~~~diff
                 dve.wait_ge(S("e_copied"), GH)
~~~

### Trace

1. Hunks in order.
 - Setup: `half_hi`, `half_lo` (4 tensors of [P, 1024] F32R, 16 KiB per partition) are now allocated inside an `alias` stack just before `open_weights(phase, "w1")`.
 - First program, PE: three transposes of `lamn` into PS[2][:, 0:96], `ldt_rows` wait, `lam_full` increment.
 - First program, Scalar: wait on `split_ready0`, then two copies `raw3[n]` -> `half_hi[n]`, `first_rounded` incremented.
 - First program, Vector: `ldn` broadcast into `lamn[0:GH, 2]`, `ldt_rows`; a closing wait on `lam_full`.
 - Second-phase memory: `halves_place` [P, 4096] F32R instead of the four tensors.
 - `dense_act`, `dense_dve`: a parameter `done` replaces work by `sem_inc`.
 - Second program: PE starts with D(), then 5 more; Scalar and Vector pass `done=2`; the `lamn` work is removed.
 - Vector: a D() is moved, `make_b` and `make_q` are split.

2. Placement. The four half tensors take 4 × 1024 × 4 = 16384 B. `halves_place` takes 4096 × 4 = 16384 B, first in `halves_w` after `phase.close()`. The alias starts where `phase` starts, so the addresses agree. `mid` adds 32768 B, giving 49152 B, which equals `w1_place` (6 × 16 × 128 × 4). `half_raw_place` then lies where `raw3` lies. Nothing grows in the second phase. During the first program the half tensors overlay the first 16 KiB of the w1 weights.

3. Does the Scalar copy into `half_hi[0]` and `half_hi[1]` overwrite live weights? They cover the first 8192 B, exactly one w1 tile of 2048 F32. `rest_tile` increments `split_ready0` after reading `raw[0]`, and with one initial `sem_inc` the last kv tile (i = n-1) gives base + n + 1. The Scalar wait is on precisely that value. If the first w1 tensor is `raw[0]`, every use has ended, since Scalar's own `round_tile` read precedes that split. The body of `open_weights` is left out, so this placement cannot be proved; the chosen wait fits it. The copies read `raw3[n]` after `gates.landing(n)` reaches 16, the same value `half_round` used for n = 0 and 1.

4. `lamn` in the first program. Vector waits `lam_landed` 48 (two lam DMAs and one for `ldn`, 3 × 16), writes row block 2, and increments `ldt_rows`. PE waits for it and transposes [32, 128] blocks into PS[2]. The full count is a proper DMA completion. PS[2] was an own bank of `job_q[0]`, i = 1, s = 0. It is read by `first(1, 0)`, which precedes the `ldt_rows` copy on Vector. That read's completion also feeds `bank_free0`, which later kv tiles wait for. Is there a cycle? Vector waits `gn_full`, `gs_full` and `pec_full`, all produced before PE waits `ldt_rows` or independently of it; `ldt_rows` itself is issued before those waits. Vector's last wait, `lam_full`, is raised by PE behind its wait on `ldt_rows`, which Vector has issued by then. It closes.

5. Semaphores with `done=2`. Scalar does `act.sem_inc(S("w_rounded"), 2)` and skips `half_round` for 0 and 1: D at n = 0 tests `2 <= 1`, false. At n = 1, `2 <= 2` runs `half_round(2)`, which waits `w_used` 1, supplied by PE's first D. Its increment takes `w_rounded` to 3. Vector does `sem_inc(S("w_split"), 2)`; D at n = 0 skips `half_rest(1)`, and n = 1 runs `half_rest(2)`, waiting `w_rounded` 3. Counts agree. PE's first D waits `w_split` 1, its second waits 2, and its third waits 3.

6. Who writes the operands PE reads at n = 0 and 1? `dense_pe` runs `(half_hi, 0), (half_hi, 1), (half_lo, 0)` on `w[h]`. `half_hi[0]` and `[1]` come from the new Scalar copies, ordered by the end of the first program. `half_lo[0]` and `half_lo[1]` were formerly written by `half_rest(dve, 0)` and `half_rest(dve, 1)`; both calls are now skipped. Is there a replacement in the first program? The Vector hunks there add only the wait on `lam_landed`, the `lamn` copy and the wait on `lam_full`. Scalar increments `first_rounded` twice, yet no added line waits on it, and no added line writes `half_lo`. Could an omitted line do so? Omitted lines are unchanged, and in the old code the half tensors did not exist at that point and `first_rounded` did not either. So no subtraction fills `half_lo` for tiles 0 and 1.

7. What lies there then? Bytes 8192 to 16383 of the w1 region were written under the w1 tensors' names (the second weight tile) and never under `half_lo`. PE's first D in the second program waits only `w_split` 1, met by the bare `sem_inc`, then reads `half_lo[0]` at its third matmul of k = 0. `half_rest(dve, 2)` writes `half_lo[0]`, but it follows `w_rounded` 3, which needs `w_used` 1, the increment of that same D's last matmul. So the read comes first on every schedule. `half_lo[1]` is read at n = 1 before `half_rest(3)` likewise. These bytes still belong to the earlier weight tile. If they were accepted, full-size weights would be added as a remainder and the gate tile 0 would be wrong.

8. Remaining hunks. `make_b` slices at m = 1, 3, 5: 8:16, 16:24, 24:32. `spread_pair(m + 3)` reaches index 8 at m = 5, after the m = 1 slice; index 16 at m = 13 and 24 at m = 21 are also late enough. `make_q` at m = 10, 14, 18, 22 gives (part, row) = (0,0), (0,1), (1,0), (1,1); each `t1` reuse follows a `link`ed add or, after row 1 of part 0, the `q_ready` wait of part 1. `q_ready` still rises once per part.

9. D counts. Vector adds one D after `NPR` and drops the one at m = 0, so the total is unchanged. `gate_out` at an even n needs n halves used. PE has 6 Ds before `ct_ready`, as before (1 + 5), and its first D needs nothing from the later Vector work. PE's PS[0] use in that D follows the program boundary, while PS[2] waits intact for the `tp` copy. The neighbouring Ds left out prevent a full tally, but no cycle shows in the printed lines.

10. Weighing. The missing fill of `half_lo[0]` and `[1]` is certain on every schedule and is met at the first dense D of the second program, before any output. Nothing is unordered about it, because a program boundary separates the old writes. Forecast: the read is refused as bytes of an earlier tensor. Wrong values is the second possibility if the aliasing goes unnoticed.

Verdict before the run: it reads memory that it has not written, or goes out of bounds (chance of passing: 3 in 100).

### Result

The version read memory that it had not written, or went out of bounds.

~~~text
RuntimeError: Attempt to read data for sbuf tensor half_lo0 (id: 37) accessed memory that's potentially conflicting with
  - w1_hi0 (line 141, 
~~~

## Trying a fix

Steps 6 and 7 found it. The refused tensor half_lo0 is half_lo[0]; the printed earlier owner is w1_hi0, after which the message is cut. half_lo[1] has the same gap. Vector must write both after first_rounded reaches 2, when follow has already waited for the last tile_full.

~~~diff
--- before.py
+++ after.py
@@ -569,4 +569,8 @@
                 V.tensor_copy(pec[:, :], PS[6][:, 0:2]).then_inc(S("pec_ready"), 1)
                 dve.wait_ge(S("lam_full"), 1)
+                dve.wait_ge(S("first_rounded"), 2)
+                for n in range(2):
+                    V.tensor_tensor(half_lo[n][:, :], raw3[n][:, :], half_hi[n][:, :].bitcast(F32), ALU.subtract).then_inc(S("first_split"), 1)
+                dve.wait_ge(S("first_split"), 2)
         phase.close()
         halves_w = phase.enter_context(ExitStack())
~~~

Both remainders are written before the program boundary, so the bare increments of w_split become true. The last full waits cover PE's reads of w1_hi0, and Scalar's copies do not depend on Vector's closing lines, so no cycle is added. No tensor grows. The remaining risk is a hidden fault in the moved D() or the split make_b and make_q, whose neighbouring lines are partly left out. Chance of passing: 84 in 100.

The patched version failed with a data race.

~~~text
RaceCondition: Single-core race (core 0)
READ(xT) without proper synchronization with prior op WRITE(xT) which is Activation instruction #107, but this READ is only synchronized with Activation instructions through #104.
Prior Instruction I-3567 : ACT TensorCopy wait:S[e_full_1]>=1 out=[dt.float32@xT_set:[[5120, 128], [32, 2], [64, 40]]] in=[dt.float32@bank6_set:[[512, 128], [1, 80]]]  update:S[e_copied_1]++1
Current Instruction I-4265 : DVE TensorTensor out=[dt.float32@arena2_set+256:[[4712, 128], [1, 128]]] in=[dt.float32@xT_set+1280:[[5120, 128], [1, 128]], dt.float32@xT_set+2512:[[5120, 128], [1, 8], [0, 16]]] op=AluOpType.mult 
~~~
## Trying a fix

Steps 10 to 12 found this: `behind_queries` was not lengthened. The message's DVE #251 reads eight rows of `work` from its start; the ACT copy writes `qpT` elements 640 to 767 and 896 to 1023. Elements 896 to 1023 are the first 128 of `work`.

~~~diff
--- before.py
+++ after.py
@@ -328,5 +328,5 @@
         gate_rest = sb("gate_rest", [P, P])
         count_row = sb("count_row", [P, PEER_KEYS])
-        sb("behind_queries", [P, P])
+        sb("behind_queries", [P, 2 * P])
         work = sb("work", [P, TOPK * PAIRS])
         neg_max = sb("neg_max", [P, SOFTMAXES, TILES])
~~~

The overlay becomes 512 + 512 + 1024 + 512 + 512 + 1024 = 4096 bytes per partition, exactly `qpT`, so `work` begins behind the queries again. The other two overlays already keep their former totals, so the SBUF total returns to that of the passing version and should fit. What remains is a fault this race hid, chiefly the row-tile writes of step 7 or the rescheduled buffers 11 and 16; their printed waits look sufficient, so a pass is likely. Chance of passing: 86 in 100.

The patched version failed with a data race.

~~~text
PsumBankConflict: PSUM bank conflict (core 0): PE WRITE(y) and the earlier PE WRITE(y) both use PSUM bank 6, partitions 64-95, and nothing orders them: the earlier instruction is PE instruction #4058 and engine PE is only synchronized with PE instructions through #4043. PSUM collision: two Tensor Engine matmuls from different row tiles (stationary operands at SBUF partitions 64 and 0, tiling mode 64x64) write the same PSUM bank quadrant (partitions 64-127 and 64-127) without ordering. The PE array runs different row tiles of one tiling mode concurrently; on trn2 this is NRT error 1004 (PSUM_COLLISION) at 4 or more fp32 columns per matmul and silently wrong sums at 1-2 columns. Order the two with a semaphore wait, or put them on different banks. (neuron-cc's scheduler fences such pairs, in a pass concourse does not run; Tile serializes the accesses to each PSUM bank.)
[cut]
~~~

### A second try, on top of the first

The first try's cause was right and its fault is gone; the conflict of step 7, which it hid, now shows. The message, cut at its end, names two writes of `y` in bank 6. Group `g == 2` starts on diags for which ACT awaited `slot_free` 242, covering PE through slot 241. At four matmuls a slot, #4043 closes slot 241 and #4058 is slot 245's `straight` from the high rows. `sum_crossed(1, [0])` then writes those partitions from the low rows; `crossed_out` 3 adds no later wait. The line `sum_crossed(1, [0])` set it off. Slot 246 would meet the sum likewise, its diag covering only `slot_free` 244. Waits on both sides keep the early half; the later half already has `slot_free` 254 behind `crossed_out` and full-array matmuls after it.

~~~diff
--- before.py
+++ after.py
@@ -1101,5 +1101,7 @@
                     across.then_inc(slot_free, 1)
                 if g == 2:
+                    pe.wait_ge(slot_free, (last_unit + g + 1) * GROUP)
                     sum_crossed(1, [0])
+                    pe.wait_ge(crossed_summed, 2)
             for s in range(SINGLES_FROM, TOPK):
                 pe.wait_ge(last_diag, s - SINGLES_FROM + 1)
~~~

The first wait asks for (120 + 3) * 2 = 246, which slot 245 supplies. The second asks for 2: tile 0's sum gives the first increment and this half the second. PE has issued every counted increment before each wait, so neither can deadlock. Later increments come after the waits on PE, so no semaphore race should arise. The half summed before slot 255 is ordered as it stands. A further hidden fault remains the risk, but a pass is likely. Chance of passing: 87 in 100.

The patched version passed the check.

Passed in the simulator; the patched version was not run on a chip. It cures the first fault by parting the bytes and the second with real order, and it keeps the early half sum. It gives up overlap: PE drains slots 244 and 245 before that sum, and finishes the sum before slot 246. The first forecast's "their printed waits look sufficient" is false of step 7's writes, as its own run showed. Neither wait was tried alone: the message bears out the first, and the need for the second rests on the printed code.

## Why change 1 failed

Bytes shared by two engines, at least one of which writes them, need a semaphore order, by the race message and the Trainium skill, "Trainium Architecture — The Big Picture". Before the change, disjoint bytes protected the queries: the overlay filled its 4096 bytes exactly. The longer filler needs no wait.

▶ EXERCISE DIRECTIONS: Of the lines above, output exactly those from the line bearing "- Vector: a" through the line bearing "2. Placement. The", inclusive.

▶ TASK ANSWER:
 - Vector: a D() is moved, `make_b` and `make_q` are split.

2. Placement. The four half tensors take 4 × 1024 × 4 = 16384 B. `halves_place` takes 4096 × 4 = 16384 B, first in `halves_w` after `phase.close()`. The alias starts where `phase` starts, so the addresses agree. `mid` adds 32768 B, giving 49152 B, which equals `w1_place` (6 × 16 × 128 × 4). `half_raw_place` then lies where `raw3` lies. Nothing grows in the second phase. During the first program the half tensors overlay the first 16 KiB of the w1 weights.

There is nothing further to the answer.